- [Exercise prompt] Take from the records below each line that holds "PEld".

*****

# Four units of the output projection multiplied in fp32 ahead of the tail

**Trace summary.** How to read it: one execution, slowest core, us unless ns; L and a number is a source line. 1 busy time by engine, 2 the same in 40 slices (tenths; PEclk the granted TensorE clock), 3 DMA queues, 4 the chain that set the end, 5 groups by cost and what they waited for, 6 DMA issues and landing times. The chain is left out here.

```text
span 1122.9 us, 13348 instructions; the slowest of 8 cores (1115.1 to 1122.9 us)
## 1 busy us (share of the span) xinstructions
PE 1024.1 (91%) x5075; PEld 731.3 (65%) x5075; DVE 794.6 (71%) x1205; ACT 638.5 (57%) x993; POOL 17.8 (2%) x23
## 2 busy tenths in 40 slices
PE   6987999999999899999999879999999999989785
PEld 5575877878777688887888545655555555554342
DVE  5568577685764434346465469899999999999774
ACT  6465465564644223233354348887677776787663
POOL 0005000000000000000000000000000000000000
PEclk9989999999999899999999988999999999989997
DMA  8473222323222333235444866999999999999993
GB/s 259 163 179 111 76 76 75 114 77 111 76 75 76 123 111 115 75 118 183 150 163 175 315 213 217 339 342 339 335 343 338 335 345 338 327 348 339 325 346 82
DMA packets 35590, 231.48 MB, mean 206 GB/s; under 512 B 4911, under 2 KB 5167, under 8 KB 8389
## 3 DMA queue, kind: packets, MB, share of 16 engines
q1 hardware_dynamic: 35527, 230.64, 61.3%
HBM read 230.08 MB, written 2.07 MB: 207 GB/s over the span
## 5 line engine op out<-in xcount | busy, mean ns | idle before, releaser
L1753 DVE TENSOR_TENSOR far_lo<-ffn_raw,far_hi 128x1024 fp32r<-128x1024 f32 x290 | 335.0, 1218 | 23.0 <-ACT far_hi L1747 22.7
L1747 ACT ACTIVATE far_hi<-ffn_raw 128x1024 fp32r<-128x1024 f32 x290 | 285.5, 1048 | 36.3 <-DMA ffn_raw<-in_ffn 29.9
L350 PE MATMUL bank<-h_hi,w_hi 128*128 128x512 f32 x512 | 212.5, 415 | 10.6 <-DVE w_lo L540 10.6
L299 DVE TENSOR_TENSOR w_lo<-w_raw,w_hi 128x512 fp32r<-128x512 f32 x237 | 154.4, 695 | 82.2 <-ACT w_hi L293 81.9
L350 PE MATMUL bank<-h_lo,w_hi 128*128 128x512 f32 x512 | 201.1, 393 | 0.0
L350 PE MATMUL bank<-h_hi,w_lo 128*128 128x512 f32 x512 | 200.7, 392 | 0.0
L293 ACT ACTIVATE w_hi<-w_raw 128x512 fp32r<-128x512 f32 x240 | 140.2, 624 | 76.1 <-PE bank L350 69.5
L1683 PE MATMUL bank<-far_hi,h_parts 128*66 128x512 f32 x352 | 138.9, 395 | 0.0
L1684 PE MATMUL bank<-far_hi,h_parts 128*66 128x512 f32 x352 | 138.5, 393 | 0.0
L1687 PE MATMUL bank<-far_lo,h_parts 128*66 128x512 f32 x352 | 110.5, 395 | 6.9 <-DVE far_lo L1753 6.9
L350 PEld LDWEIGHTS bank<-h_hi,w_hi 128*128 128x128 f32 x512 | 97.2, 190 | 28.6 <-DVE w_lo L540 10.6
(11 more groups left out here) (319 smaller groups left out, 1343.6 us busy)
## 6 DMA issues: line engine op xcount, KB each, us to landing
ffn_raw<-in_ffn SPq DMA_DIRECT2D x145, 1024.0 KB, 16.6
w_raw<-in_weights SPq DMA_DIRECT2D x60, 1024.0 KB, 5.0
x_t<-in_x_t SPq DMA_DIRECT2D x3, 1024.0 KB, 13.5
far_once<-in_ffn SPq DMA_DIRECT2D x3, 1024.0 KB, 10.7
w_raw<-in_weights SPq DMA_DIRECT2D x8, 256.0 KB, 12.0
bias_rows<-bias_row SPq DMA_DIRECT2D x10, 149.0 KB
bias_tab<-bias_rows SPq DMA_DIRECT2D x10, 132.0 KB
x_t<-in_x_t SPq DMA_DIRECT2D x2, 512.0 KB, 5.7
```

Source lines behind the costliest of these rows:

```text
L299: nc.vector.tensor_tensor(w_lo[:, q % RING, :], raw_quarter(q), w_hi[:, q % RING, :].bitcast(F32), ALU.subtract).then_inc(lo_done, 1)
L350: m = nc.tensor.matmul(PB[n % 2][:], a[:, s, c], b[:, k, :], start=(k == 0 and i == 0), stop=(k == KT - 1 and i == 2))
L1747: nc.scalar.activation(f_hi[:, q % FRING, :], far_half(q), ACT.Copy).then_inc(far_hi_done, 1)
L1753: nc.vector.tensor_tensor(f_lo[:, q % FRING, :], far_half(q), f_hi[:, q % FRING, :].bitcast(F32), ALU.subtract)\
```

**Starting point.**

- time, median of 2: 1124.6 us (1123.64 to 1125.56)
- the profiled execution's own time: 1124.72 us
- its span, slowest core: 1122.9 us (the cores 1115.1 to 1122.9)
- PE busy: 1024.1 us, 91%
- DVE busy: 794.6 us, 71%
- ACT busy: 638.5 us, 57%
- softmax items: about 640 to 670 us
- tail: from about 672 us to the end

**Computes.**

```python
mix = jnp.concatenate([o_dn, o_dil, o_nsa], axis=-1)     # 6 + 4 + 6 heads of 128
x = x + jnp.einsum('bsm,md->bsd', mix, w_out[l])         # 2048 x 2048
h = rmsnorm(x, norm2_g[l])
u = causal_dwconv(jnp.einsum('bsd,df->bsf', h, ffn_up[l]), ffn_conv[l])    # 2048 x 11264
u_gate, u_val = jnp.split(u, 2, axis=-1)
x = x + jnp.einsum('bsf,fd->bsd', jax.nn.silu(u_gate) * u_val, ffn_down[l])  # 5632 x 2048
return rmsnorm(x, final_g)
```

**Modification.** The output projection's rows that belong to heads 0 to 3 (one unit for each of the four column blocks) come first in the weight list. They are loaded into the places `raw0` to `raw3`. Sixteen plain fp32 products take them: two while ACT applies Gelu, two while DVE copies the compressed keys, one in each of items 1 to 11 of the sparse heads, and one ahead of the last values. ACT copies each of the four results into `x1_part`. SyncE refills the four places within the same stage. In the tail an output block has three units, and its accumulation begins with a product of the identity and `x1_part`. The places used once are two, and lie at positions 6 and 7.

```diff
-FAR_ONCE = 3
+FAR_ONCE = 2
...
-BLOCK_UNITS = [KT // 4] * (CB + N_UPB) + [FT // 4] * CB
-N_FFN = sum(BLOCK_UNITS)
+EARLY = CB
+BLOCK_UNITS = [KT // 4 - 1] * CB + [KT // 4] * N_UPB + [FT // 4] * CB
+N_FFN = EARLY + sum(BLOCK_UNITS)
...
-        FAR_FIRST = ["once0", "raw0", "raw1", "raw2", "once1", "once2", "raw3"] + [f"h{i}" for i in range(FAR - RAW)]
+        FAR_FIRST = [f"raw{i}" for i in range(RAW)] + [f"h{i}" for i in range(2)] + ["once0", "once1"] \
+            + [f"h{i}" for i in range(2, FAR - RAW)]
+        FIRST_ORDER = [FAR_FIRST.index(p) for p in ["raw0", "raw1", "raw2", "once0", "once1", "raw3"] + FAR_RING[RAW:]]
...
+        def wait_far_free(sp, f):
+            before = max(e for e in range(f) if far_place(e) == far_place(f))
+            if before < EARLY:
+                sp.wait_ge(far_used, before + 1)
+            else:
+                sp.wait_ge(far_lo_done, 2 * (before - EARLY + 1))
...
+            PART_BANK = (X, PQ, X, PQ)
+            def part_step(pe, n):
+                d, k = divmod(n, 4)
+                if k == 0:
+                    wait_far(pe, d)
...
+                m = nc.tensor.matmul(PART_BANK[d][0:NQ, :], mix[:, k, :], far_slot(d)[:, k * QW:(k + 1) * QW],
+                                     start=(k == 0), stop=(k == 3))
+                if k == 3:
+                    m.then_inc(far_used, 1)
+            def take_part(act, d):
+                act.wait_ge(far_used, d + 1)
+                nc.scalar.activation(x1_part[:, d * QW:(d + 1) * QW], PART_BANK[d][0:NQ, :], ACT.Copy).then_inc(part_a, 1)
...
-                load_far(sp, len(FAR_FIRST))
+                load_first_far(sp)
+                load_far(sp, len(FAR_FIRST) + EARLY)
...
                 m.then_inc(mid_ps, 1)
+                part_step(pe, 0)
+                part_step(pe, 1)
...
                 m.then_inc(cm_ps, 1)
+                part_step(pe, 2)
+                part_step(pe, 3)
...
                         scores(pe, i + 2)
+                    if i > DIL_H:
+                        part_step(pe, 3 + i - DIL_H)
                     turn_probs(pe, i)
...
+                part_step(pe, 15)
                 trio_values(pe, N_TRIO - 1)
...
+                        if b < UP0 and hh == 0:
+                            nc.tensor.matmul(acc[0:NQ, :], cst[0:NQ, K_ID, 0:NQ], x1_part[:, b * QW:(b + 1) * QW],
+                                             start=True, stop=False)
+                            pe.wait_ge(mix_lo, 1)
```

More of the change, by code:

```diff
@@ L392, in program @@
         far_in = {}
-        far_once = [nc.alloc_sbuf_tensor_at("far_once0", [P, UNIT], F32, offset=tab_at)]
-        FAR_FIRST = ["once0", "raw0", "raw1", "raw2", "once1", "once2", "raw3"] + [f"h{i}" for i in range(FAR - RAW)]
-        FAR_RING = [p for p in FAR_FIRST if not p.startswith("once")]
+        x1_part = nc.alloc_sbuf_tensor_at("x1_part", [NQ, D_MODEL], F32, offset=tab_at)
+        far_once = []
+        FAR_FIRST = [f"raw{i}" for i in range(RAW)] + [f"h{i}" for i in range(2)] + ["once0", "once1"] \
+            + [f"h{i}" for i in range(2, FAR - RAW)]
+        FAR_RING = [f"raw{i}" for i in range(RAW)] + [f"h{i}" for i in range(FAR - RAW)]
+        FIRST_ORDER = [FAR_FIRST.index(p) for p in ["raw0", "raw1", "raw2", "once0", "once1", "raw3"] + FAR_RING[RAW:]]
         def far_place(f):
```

*****

- [Problem solution]
PE 1024.1 (91%) x5075; PEld 731.3 (65%) x5075; DVE 794.6 (71%) x1205; ACT 638.5 (57%) x993; POOL 17.8 (2%) x23
PEld 5575877878777688887888545655555555554342
L350 PEld LDWEIGHTS bank<-h_hi,w_hi 128*128 128x128 f32 x512 | 97.2, 190 | 28.6 <-DVE w_lo L540 10.6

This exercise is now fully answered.